* _RECORDS FOR PROCESSING_

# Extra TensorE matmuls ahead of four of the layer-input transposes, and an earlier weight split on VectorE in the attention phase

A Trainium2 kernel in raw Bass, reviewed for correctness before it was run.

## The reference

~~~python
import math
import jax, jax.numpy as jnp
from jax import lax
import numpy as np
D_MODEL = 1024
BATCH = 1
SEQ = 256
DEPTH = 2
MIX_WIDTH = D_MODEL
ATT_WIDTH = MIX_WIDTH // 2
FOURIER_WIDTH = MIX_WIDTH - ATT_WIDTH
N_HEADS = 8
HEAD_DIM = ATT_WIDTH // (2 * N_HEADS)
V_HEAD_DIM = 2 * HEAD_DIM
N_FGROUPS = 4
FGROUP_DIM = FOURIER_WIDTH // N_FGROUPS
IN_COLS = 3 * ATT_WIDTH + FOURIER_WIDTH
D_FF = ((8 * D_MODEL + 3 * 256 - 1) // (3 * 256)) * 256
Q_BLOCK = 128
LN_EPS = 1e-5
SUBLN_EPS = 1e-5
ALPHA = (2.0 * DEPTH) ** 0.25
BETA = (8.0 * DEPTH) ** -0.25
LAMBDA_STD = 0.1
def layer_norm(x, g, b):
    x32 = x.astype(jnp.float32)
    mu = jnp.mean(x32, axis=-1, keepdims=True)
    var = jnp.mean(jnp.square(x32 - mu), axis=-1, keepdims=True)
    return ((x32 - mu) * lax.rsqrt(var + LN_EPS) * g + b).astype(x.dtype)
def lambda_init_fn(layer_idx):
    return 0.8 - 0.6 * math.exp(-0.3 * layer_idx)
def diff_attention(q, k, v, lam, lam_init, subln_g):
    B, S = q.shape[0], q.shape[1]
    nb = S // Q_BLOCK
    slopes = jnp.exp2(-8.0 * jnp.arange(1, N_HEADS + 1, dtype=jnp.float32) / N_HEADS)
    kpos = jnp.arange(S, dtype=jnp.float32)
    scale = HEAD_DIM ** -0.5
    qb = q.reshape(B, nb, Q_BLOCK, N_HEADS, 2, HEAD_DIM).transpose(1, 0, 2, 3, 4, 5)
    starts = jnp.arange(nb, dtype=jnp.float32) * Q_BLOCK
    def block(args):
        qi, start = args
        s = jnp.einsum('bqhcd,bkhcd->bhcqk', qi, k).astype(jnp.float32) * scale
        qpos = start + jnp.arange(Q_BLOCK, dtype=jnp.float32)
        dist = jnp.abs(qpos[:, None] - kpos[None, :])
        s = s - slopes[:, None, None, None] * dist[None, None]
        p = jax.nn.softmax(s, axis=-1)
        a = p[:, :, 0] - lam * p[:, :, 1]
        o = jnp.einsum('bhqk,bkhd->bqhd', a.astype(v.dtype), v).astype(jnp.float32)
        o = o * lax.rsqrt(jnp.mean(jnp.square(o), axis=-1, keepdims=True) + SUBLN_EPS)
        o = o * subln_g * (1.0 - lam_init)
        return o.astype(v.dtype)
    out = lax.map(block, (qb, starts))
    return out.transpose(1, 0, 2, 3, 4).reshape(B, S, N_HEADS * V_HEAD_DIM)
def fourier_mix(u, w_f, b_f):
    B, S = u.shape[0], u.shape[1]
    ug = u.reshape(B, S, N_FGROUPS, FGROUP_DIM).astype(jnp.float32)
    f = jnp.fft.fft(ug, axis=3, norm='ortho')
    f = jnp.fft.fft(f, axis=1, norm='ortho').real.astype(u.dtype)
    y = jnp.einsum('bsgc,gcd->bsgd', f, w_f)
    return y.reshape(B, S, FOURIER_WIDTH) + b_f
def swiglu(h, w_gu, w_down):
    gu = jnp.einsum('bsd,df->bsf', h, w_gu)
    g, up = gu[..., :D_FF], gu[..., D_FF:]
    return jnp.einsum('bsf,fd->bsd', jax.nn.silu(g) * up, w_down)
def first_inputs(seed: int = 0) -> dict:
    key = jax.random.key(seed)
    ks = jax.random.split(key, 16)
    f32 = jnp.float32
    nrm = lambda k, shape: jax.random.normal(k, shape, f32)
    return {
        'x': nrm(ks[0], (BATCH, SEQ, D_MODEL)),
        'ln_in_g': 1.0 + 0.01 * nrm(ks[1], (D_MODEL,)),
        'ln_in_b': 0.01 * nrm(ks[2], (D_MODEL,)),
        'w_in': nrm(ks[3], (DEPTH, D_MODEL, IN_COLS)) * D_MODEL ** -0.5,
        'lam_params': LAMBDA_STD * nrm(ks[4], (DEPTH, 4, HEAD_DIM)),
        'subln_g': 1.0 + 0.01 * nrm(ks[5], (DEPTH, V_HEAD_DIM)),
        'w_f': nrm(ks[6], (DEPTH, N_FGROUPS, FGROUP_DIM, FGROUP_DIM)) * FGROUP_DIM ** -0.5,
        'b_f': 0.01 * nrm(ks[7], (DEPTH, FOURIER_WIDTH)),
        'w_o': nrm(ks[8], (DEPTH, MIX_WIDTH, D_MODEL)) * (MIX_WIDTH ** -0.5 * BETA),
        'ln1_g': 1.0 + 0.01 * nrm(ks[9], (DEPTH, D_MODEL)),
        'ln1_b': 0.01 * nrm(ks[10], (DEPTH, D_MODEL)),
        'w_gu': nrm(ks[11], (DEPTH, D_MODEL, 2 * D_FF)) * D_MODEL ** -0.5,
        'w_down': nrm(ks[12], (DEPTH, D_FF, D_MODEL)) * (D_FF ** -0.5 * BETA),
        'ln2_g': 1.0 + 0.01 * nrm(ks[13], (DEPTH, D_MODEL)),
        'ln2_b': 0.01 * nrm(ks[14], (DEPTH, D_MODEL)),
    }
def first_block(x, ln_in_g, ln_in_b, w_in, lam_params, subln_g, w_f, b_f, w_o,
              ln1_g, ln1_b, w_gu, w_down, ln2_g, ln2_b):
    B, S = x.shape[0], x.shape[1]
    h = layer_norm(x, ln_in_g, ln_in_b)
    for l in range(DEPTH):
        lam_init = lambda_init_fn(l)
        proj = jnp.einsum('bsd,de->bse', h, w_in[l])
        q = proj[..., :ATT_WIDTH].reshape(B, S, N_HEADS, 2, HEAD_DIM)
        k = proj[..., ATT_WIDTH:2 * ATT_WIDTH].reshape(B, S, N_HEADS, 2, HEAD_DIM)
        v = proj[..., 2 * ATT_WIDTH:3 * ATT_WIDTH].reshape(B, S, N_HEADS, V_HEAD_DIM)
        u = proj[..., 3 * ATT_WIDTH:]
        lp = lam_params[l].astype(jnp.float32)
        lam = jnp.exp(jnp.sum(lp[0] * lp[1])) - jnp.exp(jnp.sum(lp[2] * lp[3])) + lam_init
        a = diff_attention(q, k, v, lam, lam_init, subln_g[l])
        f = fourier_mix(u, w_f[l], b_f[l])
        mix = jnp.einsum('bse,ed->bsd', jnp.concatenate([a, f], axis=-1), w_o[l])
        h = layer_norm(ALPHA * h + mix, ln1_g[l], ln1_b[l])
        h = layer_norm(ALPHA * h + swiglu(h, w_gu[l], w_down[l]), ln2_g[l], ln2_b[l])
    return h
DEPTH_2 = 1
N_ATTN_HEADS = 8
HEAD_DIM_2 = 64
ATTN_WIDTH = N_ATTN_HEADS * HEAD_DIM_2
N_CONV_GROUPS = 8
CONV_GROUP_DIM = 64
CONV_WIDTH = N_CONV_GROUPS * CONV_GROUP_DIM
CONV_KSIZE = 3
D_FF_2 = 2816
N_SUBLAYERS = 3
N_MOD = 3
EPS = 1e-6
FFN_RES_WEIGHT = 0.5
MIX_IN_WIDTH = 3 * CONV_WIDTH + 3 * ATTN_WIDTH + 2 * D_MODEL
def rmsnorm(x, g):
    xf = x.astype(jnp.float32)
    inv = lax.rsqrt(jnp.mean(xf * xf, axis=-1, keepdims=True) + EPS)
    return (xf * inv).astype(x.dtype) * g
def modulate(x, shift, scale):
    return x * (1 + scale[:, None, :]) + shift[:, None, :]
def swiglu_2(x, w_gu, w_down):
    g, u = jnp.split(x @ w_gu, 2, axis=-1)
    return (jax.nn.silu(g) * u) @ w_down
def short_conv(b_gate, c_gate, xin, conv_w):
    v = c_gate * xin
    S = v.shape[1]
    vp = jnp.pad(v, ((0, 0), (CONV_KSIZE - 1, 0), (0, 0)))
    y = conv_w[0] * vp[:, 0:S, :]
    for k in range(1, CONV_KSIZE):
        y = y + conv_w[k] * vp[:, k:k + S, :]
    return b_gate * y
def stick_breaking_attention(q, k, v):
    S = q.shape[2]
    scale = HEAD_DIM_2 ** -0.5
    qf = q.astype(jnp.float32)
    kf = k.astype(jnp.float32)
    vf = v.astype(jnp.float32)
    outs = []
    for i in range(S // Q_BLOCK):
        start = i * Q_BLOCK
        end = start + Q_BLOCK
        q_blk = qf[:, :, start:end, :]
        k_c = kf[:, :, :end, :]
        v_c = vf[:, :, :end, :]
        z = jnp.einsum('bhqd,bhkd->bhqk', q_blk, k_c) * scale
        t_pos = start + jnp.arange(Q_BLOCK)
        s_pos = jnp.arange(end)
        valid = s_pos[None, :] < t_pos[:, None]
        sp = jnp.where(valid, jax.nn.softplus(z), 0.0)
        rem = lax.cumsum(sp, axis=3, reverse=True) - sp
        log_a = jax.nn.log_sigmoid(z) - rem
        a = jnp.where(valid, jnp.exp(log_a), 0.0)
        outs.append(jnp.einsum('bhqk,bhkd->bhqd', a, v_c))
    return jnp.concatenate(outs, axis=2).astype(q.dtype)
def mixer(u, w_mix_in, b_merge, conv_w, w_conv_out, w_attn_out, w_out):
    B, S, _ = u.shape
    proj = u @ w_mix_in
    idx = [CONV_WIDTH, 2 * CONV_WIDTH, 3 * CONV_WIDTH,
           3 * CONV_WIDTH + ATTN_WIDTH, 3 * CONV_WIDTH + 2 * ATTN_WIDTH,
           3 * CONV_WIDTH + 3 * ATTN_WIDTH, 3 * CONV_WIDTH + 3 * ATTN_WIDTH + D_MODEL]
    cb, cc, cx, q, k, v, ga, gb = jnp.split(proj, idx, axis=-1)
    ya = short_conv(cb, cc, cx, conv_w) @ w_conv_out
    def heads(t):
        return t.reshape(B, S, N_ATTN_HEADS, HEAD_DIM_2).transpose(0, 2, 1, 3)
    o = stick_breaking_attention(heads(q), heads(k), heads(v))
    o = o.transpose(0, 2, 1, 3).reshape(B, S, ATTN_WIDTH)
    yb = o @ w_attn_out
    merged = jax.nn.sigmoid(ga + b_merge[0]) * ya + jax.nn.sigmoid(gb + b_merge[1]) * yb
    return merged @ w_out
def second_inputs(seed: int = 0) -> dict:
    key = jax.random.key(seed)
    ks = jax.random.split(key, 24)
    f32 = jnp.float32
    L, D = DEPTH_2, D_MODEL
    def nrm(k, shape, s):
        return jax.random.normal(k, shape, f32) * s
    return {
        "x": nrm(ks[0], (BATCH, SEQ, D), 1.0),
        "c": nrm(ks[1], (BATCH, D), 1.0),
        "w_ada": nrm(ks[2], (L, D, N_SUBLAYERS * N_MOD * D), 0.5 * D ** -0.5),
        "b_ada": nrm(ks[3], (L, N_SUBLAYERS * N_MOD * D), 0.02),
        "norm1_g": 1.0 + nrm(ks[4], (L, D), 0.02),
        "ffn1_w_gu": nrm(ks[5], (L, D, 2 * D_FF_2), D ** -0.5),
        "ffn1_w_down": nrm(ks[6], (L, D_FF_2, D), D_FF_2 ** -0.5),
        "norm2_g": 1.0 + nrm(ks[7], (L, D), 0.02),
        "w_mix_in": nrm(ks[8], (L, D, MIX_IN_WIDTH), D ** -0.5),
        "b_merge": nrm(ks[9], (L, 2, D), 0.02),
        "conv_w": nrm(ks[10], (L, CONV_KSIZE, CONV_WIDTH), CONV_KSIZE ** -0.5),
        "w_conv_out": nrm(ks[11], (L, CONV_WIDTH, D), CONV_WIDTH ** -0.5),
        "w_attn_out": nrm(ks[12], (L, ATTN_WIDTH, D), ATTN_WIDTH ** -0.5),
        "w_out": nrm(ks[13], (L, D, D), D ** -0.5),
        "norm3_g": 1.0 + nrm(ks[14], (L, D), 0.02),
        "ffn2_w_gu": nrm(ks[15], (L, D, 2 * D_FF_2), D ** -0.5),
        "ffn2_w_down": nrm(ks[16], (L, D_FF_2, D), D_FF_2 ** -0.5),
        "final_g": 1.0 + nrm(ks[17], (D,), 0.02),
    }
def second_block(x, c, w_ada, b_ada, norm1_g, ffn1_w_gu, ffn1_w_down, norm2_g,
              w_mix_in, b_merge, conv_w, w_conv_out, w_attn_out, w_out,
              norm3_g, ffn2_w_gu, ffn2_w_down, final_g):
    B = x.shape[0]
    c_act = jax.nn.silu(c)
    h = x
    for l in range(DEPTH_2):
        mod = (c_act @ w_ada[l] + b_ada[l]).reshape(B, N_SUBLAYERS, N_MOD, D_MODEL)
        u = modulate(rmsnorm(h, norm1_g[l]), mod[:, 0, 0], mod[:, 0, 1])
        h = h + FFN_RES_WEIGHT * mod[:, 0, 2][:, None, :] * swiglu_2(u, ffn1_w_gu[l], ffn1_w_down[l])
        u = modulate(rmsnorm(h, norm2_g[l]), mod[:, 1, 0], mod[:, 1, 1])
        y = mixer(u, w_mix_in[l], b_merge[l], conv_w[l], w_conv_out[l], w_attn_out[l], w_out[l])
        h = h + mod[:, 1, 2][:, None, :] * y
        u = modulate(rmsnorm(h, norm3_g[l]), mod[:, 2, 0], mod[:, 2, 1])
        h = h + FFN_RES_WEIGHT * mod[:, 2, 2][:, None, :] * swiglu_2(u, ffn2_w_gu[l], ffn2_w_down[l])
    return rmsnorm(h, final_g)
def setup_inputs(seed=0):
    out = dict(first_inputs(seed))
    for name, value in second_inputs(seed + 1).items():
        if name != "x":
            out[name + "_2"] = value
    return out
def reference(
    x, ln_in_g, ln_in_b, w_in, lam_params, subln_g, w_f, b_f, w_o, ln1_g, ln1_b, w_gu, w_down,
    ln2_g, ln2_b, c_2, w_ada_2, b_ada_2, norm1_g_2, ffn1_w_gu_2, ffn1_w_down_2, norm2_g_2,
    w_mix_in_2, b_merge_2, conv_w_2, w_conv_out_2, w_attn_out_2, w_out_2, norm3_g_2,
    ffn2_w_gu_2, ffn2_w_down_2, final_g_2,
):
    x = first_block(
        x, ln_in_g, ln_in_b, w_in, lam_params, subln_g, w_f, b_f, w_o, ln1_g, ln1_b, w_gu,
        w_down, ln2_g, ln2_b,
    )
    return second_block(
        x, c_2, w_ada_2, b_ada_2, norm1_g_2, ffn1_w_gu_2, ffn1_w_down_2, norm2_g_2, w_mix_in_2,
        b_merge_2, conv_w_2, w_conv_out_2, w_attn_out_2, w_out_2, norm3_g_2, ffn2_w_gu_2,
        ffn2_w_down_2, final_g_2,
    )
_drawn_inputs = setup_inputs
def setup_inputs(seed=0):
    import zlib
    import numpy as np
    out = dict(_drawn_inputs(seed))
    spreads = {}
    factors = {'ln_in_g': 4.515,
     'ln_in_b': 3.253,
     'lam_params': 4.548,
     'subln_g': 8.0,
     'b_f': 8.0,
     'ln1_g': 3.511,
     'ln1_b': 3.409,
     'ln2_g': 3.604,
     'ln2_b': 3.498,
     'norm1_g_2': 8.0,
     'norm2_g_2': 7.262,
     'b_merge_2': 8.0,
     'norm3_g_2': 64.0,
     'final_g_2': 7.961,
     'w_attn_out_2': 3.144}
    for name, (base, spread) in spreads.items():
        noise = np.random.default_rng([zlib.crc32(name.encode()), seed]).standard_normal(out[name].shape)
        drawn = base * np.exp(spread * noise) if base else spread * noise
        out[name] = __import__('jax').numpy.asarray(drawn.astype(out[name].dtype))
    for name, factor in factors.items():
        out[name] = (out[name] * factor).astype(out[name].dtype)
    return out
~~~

==

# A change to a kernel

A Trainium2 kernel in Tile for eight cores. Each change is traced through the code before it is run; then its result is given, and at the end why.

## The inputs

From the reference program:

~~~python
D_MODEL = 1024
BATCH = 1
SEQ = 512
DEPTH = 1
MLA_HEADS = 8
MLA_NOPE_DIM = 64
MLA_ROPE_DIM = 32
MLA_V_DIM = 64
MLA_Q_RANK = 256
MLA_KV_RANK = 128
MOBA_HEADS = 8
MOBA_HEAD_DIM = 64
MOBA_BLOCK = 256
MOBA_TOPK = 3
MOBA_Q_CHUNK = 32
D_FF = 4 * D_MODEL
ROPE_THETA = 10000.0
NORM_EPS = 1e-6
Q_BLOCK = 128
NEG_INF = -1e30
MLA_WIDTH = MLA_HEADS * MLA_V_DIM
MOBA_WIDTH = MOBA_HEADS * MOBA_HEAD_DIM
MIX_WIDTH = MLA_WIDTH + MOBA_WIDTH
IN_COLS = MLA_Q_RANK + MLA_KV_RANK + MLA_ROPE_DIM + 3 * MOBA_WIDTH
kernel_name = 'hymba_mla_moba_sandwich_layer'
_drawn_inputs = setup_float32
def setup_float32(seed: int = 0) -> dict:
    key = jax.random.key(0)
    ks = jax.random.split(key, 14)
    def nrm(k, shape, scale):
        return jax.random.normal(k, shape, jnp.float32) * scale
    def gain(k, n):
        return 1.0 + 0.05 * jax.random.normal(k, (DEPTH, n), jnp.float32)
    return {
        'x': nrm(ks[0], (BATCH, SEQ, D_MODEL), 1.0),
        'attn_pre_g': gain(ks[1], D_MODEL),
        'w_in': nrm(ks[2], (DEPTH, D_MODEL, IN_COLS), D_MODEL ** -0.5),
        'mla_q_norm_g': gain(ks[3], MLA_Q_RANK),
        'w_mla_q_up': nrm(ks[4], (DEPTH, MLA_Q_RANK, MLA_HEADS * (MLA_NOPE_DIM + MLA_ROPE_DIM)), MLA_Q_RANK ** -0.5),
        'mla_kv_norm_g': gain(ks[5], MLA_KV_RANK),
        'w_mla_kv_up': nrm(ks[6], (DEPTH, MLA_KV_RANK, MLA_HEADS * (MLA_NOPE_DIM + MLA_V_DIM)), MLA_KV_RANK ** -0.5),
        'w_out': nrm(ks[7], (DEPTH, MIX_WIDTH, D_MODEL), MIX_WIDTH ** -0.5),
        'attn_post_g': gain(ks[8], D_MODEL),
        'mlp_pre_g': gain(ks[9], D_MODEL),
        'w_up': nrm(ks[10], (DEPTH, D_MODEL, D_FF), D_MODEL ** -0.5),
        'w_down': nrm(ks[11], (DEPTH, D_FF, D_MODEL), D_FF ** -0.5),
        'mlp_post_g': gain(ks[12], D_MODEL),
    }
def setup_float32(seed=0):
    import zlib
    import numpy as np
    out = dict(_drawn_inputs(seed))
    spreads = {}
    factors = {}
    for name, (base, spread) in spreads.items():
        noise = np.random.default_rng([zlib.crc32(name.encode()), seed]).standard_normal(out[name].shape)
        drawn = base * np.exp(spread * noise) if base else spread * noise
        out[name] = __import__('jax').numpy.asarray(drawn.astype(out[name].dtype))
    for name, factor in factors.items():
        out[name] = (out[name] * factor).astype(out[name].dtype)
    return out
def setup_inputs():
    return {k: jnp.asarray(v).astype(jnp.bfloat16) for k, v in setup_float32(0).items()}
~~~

* _EXERCISE AIM_
Beginning at the line with "B, S, _ = u.shape" and ending at the line with "ya = short_conv(cb, cc, cx, conv_w)", reproduce each line of the data above exactly, and add no other lines.

* _OUTPUT BELOW_
    B, S, _ = u.shape
    proj = u @ w_mix_in
    idx = [CONV_WIDTH, 2 * CONV_WIDTH, 3 * CONV_WIDTH,
           3 * CONV_WIDTH + ATTN_WIDTH, 3 * CONV_WIDTH + 2 * ATTN_WIDTH,
           3 * CONV_WIDTH + 3 * ATTN_WIDTH, 3 * CONV_WIDTH + 3 * ATTN_WIDTH + D_MODEL]
    cb, cc, cx, q, k, v, ga, gb = jnp.split(proj, idx, axis=-1)
    ya = short_conv(cb, cc, cx, conv_w) @ w_conv_out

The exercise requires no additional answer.